**Record extracts**

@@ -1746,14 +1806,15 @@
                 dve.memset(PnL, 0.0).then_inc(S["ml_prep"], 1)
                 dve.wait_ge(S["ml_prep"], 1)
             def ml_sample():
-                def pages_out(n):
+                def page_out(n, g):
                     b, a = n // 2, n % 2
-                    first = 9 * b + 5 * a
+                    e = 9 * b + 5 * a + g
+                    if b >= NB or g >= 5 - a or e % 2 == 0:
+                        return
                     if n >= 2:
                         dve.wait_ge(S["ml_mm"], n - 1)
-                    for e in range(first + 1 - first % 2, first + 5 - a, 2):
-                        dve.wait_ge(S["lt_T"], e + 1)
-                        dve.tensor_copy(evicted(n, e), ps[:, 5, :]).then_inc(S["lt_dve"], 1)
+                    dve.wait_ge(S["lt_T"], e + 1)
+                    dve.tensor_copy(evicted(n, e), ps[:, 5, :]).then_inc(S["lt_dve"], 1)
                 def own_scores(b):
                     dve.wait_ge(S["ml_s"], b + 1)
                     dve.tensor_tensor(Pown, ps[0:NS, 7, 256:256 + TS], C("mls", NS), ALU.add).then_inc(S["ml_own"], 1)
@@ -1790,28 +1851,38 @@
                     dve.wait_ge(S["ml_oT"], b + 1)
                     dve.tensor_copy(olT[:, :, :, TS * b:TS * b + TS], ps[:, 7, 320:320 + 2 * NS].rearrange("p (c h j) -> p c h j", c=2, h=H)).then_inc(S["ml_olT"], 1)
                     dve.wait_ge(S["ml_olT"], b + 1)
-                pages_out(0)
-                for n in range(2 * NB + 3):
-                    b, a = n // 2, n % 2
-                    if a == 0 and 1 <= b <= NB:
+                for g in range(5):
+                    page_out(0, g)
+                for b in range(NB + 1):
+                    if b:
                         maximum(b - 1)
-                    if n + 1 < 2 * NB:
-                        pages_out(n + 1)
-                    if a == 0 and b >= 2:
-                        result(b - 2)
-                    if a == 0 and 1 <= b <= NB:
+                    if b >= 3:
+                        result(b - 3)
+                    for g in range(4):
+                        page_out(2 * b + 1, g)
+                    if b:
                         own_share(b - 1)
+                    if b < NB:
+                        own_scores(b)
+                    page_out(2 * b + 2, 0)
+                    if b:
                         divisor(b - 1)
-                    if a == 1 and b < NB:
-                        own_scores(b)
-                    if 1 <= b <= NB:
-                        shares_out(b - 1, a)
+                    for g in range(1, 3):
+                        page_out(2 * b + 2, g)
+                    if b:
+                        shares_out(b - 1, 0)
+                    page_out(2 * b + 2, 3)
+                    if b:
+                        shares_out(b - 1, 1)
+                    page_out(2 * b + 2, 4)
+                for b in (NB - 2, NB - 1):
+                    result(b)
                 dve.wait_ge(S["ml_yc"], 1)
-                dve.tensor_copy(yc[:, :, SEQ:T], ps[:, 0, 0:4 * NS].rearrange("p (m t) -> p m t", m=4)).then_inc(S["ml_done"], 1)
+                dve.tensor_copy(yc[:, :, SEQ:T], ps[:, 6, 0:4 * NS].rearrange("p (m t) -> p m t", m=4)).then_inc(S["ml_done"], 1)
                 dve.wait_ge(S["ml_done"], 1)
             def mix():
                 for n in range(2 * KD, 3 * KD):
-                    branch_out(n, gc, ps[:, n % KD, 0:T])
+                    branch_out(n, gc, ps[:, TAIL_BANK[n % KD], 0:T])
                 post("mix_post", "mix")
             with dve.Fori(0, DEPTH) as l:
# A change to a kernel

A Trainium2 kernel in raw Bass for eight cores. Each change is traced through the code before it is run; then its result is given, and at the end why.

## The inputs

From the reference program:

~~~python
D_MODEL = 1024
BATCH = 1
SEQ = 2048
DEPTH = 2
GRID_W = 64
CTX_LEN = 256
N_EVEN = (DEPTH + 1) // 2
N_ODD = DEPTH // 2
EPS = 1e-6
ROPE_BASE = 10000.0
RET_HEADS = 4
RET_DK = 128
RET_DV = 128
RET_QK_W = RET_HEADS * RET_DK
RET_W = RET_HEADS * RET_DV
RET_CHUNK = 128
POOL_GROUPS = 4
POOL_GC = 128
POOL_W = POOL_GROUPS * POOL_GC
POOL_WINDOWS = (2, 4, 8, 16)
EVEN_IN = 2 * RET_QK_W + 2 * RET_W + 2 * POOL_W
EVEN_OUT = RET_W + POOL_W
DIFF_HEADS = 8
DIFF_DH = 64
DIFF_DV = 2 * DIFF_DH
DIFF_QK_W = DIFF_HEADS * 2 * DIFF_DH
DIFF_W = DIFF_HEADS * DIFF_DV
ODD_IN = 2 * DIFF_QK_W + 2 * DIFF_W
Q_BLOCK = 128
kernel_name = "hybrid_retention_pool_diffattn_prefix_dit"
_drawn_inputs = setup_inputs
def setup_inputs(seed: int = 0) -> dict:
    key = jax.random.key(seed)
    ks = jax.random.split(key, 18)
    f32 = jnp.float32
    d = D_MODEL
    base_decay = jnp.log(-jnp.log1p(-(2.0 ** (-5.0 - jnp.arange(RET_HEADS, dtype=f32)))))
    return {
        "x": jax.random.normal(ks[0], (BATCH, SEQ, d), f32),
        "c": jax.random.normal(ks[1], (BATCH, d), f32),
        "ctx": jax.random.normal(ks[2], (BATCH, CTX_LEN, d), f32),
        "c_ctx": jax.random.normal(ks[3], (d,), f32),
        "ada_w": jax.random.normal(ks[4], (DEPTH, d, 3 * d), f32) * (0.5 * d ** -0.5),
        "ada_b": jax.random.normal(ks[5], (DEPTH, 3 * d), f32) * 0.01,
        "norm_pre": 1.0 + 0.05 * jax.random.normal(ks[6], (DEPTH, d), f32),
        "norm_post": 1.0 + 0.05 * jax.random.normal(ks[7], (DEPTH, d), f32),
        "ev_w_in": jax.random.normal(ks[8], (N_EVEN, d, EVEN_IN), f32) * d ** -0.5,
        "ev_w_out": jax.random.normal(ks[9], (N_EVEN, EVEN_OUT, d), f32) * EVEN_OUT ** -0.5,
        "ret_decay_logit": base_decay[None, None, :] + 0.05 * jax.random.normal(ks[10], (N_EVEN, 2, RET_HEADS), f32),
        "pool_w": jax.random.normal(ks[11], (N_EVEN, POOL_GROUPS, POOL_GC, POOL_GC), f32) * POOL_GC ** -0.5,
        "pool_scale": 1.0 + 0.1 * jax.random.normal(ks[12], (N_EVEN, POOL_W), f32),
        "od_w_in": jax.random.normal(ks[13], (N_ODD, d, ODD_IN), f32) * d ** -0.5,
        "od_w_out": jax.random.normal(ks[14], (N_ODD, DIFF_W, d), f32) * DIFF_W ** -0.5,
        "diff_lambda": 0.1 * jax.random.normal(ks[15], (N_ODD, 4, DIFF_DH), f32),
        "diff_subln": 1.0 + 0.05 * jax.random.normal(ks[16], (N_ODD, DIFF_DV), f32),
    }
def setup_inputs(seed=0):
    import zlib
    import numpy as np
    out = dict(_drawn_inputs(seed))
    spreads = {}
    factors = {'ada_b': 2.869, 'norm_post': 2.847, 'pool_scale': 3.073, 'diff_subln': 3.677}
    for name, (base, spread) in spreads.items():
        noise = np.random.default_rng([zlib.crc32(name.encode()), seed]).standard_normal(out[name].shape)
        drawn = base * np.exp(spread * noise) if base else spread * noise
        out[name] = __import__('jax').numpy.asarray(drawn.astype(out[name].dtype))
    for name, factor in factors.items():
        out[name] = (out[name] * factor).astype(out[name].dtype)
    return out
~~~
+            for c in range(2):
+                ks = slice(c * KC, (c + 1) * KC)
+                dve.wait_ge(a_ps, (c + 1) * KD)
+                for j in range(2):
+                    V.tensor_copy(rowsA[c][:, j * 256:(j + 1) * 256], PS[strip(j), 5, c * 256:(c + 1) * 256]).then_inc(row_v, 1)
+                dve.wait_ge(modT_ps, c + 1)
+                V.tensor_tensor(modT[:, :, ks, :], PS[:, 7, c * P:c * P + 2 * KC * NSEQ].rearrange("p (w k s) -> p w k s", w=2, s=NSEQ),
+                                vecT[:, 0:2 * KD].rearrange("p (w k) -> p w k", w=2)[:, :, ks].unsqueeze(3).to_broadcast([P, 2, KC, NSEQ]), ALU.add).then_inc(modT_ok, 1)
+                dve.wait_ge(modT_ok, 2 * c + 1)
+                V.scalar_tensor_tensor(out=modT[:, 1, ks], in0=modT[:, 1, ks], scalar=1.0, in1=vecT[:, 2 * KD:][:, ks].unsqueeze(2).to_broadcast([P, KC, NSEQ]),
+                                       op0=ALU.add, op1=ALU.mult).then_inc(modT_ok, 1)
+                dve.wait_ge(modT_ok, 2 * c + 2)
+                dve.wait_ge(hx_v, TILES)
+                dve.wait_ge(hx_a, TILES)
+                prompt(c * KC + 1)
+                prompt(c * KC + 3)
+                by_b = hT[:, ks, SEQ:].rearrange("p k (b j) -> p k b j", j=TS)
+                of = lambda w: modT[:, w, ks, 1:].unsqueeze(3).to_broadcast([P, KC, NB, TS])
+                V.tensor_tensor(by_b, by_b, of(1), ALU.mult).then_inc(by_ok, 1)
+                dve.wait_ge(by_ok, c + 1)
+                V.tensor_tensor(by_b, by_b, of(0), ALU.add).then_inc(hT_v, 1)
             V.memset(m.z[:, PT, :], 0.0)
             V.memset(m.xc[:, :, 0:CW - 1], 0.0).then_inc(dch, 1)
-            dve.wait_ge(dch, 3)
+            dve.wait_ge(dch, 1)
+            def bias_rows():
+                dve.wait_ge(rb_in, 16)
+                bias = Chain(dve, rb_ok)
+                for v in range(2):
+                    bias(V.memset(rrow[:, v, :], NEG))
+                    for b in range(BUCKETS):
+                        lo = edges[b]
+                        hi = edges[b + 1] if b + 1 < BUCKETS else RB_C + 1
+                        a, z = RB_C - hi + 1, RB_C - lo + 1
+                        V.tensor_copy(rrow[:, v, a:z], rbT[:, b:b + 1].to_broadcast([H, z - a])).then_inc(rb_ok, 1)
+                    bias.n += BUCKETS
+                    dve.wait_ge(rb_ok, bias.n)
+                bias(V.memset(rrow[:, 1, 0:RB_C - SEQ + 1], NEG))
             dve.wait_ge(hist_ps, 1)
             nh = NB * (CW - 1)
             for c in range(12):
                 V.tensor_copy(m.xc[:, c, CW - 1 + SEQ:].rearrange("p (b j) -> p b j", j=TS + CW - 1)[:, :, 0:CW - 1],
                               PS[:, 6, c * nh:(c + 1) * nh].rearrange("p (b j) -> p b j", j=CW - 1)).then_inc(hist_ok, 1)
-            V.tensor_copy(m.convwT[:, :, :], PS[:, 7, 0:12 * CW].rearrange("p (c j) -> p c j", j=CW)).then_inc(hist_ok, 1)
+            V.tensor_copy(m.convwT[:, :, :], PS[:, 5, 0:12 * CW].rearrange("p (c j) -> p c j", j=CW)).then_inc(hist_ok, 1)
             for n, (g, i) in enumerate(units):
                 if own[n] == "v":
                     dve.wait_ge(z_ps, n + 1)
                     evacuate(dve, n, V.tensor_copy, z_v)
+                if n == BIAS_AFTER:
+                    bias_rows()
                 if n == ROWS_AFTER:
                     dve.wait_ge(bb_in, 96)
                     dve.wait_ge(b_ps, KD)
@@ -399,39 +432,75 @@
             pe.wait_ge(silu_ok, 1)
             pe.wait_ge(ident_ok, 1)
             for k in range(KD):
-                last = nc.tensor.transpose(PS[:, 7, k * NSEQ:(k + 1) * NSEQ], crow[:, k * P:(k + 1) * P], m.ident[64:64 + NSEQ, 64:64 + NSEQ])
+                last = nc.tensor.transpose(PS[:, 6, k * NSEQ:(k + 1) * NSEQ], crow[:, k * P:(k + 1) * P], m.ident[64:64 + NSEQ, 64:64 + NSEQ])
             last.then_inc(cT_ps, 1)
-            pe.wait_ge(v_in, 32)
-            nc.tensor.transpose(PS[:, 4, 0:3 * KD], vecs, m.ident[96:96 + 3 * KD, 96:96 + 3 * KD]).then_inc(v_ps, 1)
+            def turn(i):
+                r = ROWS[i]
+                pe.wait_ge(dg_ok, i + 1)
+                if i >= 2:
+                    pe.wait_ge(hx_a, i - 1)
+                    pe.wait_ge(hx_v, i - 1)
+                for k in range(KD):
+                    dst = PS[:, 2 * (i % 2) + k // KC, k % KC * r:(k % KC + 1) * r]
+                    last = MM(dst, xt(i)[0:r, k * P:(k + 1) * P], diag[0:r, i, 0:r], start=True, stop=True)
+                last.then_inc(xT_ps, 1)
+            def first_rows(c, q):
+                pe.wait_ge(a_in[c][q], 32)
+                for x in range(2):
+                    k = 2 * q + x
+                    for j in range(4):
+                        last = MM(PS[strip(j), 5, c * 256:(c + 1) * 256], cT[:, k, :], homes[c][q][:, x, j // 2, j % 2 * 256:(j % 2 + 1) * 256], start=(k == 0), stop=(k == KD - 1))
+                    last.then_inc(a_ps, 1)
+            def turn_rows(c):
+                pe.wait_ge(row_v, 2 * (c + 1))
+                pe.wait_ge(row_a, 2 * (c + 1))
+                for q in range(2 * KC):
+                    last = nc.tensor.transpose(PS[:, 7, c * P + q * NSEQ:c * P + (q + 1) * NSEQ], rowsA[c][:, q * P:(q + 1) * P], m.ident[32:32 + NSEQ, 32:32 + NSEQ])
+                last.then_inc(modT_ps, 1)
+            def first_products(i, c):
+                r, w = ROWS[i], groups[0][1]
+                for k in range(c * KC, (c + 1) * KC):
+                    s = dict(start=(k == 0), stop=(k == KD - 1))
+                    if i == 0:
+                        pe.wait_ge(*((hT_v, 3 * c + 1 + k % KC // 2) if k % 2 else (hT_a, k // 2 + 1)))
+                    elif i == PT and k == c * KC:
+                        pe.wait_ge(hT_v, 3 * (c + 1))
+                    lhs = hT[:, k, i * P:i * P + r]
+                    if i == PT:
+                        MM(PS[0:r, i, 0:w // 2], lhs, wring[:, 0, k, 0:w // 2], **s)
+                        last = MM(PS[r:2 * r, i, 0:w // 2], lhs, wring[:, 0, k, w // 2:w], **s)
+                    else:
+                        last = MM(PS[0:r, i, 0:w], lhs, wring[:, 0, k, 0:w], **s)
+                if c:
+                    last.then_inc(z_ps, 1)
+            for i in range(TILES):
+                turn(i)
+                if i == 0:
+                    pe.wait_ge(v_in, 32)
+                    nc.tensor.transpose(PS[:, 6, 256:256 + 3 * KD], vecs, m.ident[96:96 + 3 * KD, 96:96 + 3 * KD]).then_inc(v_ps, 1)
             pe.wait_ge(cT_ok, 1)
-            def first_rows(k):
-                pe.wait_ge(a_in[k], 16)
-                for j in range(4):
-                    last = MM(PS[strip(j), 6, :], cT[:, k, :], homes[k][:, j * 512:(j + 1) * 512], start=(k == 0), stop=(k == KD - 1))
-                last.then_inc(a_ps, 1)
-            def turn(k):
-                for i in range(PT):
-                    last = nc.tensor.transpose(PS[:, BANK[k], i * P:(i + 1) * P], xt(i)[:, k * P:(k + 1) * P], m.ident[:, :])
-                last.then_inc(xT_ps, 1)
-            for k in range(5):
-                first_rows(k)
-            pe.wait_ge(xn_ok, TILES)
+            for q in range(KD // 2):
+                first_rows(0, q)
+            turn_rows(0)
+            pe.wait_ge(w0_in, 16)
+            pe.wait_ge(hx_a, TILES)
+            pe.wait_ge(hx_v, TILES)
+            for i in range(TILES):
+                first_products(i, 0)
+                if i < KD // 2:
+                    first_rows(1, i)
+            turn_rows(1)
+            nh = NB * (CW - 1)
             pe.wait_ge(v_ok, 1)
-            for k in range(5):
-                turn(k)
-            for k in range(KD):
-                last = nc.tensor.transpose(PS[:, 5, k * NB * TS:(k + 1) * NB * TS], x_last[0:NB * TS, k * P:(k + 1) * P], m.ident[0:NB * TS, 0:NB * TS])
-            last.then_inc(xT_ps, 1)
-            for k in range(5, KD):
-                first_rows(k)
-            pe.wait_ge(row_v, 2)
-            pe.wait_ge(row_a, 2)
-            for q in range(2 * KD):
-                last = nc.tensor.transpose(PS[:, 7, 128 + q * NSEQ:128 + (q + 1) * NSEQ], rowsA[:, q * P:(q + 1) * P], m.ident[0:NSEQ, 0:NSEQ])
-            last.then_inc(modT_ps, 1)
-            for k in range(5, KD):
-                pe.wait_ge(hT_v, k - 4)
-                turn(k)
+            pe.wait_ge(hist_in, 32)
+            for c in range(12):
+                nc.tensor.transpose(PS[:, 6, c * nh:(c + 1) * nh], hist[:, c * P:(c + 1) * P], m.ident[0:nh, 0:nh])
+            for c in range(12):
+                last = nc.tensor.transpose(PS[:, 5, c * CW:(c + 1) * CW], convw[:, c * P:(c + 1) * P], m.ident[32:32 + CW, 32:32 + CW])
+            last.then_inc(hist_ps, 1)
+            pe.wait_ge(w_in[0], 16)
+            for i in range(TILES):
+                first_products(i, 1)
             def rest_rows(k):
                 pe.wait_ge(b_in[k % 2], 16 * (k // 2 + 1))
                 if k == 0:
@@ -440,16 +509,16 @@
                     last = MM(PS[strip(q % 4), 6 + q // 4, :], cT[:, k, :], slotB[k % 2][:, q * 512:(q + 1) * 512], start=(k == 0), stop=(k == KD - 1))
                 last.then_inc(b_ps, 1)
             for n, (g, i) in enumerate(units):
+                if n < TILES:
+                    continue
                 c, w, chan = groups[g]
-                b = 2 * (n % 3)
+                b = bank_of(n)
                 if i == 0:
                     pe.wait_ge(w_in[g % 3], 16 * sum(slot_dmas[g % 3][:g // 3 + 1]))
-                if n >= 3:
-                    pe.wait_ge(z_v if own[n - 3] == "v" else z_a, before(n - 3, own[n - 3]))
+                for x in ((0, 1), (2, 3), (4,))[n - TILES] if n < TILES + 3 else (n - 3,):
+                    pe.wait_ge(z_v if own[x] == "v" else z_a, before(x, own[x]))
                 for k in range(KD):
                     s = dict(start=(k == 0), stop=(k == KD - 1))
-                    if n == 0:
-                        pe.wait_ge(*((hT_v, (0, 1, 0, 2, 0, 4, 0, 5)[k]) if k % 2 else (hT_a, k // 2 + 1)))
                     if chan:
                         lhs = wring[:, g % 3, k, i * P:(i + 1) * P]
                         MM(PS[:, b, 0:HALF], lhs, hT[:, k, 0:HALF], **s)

**Aim of the task**
Set down exactly the lines of the data above, beginning with the line that has "ks = jax.random.split(key, 18)" and ending with the line that has "d, EVEN_IN), f32)", and no others.

**Response to this task**
    ks = jax.random.split(key, 18)
    f32 = jnp.float32
    d = D_MODEL
    base_decay = jnp.log(-jnp.log1p(-(2.0 ** (-5.0 - jnp.arange(RET_HEADS, dtype=f32)))))
    return {
        "x": jax.random.normal(ks[0], (BATCH, SEQ, d), f32),
        "c": jax.random.normal(ks[1], (BATCH, d), f32),
        "ctx": jax.random.normal(ks[2], (BATCH, CTX_LEN, d), f32),
        "c_ctx": jax.random.normal(ks[3], (d,), f32),
        "ada_w": jax.random.normal(ks[4], (DEPTH, d, 3 * d), f32) * (0.5 * d ** -0.5),
        "ada_b": jax.random.normal(ks[5], (DEPTH, 3 * d), f32) * 0.01,
        "norm_pre": 1.0 + 0.05 * jax.random.normal(ks[6], (DEPTH, d), f32),
        "norm_post": 1.0 + 0.05 * jax.random.normal(ks[7], (DEPTH, d), f32),
        "ev_w_in": jax.random.normal(ks[8], (N_EVEN, d, EVEN_IN), f32) * d ** -0.5,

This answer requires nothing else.